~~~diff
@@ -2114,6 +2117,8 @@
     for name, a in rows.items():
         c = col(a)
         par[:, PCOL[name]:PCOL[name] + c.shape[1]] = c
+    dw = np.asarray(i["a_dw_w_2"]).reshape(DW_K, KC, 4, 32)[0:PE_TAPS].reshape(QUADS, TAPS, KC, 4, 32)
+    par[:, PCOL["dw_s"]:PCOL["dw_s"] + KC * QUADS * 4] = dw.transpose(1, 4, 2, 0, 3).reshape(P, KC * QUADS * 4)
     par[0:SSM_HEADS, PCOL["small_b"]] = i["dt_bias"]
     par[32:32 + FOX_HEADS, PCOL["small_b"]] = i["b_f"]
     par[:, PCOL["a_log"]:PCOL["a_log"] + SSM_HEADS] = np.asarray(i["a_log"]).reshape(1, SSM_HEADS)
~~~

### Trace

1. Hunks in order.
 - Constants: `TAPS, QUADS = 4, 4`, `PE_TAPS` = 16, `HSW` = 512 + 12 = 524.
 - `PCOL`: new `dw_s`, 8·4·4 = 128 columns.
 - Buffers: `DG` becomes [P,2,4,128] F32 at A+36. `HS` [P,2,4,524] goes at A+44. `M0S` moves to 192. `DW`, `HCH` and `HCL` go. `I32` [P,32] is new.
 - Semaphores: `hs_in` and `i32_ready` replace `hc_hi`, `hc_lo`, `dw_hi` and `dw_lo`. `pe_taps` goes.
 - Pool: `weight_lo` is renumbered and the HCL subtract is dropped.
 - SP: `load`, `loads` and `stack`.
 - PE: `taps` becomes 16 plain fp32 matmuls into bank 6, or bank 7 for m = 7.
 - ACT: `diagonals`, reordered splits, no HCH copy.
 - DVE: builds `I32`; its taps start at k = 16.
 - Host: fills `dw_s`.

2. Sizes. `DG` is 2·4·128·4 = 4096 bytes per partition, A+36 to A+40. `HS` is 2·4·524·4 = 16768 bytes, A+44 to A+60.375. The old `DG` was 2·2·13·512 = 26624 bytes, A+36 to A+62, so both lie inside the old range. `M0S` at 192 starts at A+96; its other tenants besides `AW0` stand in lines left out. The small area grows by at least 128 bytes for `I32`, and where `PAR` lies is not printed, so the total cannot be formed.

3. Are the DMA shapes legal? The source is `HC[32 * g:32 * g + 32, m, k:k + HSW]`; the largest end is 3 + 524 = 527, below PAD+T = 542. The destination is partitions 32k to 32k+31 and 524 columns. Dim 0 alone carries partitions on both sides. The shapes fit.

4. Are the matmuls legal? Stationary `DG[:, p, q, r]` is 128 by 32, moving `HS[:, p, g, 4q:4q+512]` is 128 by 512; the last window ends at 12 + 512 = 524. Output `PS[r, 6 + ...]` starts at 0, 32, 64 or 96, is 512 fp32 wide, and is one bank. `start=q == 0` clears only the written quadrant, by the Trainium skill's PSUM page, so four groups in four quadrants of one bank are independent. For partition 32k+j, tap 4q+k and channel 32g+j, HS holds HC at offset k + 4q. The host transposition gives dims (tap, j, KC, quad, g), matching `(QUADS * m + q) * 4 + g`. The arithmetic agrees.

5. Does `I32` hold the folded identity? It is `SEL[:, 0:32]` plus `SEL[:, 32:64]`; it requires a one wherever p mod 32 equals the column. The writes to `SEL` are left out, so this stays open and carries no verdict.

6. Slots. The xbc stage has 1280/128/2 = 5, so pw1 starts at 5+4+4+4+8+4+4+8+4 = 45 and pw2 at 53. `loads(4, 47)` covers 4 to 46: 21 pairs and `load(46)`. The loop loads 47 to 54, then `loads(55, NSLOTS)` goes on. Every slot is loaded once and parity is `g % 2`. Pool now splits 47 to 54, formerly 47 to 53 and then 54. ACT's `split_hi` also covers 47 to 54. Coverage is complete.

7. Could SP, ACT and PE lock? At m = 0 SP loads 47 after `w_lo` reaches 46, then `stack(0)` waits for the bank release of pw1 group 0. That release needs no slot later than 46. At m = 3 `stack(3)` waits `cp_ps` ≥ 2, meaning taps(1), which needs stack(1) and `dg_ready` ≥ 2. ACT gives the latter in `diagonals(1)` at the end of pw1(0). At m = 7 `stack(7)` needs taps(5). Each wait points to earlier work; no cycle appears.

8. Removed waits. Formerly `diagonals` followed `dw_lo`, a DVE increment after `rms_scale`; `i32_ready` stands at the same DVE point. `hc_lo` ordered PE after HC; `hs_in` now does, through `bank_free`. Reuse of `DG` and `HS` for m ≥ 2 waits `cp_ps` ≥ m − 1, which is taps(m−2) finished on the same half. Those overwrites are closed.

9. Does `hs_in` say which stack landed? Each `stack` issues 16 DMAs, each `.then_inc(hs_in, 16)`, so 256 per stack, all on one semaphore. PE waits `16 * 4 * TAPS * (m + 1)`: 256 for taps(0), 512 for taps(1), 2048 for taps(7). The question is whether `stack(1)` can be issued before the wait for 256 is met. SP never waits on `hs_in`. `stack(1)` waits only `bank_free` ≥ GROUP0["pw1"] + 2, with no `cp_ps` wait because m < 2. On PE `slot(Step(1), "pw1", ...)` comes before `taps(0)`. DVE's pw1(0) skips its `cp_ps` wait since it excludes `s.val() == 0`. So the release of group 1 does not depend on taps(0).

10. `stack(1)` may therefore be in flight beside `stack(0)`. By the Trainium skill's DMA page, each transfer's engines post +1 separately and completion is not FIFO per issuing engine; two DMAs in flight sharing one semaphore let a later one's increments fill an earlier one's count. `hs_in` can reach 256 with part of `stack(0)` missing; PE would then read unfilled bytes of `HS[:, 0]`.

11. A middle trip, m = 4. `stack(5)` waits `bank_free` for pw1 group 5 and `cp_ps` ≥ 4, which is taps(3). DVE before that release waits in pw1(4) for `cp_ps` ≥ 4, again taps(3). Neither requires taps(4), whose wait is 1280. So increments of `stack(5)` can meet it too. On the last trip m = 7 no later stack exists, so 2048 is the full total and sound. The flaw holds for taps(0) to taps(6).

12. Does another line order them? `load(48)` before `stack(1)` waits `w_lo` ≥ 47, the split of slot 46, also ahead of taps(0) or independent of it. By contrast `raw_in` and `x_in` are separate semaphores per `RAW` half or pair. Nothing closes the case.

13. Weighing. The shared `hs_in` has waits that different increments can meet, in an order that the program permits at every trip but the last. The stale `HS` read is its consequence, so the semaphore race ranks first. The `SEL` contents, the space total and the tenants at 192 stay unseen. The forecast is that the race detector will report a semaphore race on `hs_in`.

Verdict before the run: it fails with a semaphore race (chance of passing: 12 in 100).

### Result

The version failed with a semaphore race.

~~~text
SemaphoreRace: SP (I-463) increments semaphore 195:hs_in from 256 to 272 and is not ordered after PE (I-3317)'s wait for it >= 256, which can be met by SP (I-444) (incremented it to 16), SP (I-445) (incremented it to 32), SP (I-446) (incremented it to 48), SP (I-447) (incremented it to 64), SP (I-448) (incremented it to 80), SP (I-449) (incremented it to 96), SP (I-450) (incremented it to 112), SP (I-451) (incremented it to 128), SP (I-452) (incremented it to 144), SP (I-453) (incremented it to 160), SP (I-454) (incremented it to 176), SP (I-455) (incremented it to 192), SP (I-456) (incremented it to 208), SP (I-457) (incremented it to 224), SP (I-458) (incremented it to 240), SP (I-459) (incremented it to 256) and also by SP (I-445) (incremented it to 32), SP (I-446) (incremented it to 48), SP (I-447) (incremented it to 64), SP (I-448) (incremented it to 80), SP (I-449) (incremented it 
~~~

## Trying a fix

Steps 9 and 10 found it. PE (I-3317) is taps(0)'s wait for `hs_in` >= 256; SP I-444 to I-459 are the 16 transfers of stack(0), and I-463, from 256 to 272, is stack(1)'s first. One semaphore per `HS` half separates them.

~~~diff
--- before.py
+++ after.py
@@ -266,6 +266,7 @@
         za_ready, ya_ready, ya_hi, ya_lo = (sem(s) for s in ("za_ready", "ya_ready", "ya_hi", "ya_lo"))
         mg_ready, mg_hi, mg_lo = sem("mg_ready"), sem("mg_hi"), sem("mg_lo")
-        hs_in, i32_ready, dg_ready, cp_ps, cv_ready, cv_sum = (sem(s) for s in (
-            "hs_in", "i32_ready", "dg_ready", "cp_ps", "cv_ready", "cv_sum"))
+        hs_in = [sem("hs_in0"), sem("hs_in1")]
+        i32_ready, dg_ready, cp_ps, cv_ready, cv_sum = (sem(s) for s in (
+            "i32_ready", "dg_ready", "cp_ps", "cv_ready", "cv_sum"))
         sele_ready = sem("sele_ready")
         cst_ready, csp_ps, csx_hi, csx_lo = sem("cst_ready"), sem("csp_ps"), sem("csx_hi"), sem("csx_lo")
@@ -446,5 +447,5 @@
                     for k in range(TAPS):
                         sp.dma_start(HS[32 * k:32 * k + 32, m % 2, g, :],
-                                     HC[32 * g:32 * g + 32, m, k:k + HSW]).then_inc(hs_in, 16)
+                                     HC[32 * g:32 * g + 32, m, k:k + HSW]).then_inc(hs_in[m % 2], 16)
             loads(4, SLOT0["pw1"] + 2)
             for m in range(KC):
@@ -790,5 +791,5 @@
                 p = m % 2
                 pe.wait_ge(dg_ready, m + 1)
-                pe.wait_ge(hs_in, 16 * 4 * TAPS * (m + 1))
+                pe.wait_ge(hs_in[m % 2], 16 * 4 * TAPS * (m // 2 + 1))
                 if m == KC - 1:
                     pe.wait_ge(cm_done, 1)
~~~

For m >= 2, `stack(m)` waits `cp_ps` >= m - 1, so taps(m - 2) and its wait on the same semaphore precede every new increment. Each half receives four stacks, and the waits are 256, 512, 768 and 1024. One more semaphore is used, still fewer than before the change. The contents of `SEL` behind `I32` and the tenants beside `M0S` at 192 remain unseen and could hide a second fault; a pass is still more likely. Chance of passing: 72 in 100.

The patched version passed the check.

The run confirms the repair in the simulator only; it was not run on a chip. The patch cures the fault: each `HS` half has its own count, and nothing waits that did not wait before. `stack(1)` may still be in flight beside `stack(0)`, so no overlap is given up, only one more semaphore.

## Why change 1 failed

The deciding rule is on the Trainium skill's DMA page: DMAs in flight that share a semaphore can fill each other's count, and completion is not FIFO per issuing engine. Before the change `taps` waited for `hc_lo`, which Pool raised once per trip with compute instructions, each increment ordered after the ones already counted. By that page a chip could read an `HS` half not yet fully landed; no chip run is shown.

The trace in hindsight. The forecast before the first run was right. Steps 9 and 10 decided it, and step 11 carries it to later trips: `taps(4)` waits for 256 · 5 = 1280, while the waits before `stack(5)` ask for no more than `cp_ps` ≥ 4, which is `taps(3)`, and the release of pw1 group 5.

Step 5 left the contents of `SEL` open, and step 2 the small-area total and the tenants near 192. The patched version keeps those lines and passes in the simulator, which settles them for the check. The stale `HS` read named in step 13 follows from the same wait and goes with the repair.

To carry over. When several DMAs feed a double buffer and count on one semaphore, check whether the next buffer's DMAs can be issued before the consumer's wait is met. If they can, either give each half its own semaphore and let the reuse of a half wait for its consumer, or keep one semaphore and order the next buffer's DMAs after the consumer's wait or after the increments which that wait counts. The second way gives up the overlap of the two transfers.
————————
- _WORK ITEM_:
In the data above, which lines lie between the line with "8. Removed waits." and the line with "11. A middle", inclusive? Print those lines exactly and nothing else.

- _RESPONSE TO THIS EXERCISE_:
8. Removed waits. Formerly `diagonals` followed `dw_lo`, a DVE increment after `rms_scale`; `i32_ready` stands at the same DVE point. `hc_lo` ordered PE after HC; `hs_in` now does, through `bank_free`. Reuse of `DG` and `HS` for m ≥ 2 waits `cp_ps` ≥ m − 1, which is taps(m−2) finished on the same half. Those overwrites are closed.

9. Does `hs_in` say which stack landed? Each `stack` issues 16 DMAs, each `.then_inc(hs_in, 16)`, so 256 per stack, all on one semaphore. PE waits `16 * 4 * TAPS * (m + 1)`: 256 for taps(0), 512 for taps(1), 2048 for taps(7). The question is whether `stack(1)` can be issued before the wait for 256 is met. SP never waits on `hs_in`. `stack(1)` waits only `bank_free` ≥ GROUP0["pw1"] + 2, with no `cp_ps` wait because m < 2. On PE `slot(Step(1), "pw1", ...)` comes before `taps(0)`. DVE's pw1(0) skips its `cp_ps` wait since it excludes `s.val() == 0`. So the release of group 1 does not depend on taps(0).

10. `stack(1)` may therefore be in flight beside `stack(0)`. By the Trainium skill's DMA page, each transfer's engines post +1 separately and completion is not FIFO per issuing engine; two DMAs in flight sharing one semaphore let a later one's increments fill an earlier one's count. `hs_in` can reach 256 with part of `stack(0)` missing; PE would then read unfilled bytes of `HS[:, 0]`.

11. A middle trip, m = 4. `stack(5)` waits `bank_free` for pw1 group 5 and `cp_ps` ≥ 4, which is taps(3). DVE before that release waits in pw1(4) for `cp_ps` ≥ 4, again taps(3). Neither requires taps(4), whose wait is 1280. So increments of `stack(5)` can meet it too. On the last trip m = 7 no later stack exists, so 2048 is the full total and sound. The flaw holds for taps(0) to taps(6).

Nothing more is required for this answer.